What needs to be done: Exactly as written, copy the lines of the data below from the first through the one containing "The change moves".

Items from a dataset:
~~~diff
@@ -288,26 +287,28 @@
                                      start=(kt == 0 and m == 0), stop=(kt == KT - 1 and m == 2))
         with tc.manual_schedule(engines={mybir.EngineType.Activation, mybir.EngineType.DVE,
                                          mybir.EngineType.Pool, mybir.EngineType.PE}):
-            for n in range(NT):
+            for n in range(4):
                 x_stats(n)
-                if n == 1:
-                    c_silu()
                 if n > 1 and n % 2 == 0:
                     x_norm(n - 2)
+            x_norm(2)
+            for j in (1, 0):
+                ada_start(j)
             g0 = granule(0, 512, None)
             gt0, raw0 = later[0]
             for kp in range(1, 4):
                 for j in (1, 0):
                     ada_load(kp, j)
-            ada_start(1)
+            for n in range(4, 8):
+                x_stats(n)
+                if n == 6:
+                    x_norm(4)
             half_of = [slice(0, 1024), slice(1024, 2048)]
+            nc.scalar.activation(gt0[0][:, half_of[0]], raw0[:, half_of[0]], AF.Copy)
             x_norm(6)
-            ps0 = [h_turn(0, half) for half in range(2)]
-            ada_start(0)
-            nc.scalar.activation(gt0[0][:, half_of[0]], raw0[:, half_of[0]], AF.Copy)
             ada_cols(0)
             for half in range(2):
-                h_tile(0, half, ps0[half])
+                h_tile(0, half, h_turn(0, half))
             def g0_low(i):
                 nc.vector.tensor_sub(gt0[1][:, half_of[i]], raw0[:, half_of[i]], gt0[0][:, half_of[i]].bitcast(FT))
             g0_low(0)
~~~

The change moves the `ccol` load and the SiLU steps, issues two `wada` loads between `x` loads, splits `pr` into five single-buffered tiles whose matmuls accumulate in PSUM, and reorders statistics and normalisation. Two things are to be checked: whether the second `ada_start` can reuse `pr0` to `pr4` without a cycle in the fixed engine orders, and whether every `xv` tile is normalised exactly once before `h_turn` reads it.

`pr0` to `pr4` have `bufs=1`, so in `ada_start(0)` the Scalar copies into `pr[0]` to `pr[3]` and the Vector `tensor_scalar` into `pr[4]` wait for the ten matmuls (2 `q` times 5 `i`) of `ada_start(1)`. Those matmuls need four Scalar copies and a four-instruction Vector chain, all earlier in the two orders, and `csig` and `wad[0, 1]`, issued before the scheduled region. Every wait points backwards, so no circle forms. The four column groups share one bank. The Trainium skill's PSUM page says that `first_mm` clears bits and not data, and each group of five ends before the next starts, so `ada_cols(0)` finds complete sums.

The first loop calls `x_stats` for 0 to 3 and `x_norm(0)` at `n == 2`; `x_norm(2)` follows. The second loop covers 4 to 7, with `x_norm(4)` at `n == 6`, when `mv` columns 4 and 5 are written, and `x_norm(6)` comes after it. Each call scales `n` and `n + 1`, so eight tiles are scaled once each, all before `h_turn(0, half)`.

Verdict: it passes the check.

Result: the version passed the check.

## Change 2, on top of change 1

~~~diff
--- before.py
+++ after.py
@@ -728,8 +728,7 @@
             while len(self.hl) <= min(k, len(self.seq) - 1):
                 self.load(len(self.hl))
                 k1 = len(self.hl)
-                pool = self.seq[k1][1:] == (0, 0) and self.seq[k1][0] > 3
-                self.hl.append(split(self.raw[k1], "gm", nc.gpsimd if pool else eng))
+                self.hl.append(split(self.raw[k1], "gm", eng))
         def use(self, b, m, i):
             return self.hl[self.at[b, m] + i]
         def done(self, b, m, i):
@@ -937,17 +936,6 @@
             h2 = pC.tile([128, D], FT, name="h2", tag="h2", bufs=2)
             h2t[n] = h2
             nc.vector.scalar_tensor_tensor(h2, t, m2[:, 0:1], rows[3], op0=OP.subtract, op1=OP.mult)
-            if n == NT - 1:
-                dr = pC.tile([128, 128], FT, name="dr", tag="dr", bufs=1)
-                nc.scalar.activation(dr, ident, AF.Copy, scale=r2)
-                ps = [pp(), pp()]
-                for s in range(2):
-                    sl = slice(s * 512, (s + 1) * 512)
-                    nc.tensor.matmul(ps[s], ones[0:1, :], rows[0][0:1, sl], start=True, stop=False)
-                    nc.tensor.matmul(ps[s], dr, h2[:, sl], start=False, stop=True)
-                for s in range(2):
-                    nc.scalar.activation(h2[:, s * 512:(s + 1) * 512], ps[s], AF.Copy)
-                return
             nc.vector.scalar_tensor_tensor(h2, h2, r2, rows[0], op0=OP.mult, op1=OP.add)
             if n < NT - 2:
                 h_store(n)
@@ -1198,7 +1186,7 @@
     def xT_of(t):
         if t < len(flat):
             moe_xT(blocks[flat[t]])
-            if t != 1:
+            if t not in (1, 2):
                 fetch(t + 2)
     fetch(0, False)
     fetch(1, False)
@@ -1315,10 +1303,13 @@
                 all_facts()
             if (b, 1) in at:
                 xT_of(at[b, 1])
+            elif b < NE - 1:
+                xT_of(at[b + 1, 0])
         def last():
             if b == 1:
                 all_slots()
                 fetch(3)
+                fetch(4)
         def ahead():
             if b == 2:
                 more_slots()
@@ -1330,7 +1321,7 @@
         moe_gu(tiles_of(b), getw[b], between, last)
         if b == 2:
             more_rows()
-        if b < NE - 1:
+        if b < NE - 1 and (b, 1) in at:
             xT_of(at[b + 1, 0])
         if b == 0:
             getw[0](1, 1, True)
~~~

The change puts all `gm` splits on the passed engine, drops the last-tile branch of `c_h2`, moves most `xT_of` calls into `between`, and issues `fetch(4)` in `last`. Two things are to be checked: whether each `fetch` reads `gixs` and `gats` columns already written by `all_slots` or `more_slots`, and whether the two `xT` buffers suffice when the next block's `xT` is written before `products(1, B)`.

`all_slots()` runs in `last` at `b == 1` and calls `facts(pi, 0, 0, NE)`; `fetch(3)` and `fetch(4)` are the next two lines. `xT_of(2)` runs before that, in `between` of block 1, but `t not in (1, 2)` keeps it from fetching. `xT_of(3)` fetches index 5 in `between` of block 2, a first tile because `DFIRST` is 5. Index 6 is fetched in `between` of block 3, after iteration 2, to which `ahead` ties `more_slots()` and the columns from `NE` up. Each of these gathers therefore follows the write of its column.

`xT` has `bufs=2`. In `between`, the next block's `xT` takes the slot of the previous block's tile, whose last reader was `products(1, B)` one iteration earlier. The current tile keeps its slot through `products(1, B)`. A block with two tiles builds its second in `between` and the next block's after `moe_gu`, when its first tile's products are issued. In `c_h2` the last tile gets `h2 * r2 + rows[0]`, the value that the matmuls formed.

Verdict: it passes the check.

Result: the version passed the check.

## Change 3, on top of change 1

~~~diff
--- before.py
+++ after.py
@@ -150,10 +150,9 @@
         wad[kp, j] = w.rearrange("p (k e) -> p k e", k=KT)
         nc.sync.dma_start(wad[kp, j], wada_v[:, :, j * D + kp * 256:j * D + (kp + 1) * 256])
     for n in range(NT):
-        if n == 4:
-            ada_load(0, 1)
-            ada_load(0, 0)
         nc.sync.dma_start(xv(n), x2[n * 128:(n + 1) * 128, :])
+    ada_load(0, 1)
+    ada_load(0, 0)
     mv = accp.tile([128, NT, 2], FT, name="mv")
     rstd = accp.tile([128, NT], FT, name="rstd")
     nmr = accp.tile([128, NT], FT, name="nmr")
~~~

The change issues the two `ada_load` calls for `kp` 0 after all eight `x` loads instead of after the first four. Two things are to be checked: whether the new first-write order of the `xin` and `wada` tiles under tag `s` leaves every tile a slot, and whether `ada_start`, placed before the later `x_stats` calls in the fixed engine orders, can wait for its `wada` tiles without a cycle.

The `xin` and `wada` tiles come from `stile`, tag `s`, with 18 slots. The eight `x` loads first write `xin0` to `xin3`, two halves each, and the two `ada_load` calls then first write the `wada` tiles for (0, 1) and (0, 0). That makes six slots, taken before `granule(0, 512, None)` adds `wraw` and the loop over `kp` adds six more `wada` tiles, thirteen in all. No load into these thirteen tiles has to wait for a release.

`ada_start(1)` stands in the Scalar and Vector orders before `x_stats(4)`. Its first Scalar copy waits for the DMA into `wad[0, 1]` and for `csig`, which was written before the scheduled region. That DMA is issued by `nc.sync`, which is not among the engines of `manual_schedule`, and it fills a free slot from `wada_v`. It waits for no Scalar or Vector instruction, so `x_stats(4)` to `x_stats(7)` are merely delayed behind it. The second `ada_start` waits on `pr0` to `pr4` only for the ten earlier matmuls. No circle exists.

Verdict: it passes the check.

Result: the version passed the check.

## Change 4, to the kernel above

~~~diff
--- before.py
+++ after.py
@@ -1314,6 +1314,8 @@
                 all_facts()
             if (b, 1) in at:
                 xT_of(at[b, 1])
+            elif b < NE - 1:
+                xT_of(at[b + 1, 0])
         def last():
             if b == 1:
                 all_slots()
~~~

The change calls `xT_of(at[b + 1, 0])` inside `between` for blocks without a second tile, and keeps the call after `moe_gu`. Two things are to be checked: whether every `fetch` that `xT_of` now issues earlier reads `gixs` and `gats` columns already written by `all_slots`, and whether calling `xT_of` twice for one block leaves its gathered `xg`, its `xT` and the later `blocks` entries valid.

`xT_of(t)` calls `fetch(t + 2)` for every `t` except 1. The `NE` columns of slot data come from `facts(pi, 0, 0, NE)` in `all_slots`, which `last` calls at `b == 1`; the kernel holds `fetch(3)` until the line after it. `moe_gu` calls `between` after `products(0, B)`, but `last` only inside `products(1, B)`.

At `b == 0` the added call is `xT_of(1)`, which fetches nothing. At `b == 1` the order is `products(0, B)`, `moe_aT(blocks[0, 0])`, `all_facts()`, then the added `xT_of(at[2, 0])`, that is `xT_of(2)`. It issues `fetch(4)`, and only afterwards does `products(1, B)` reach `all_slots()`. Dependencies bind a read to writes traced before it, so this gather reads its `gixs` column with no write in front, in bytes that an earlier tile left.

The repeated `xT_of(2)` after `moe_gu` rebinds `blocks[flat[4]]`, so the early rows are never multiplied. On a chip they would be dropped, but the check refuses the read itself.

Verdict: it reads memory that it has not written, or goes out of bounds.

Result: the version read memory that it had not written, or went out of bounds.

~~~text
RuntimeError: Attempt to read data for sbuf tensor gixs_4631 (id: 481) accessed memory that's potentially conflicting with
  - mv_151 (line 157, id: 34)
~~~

Solution to the exercise:
~~~diff
@@ -288,26 +287,28 @@
                                      start=(kt == 0 and m == 0), stop=(kt == KT - 1 and m == 2))
         with tc.manual_schedule(engines={mybir.EngineType.Activation, mybir.EngineType.DVE,
                                          mybir.EngineType.Pool, mybir.EngineType.PE}):
-            for n in range(NT):
+            for n in range(4):
                 x_stats(n)
-                if n == 1:
-                    c_silu()
                 if n > 1 and n % 2 == 0:
                     x_norm(n - 2)
+            x_norm(2)
+            for j in (1, 0):
+                ada_start(j)
             g0 = granule(0, 512, None)
             gt0, raw0 = later[0]
             for kp in range(1, 4):
                 for j in (1, 0):
                     ada_load(kp, j)
-            ada_start(1)
+            for n in range(4, 8):
+                x_stats(n)
+                if n == 6:
+                    x_norm(4)
             half_of = [slice(0, 1024), slice(1024, 2048)]
+            nc.scalar.activation(gt0[0][:, half_of[0]], raw0[:, half_of[0]], AF.Copy)
             x_norm(6)
-            ps0 = [h_turn(0, half) for half in range(2)]
-            ada_start(0)
-            nc.scalar.activation(gt0[0][:, half_of[0]], raw0[:, half_of[0]], AF.Copy)
             ada_cols(0)
             for half in range(2):
-                h_tile(0, half, ps0[half])
+                h_tile(0, half, h_turn(0, half))
             def g0_low(i):
                 nc.vector.tensor_sub(gt0[1][:, half_of[i]], raw0[:, half_of[i]], gt0[0][:, half_of[i]].bitcast(FT))
             g0_low(0)
~~~

The change moves the `ccol` load and the SiLU steps, issues two `wada` loads between `x` loads, splits `pr` into five single-buffered tiles whose matmuls accumulate in PSUM, and reorders statistics and normalisation. Two things are to be checked: whether the second `ada_start` can reuse `pr0` to `pr4` without a cycle in the fixed engine orders, and whether every `xv` tile is normalised exactly once before `h_turn` reads it.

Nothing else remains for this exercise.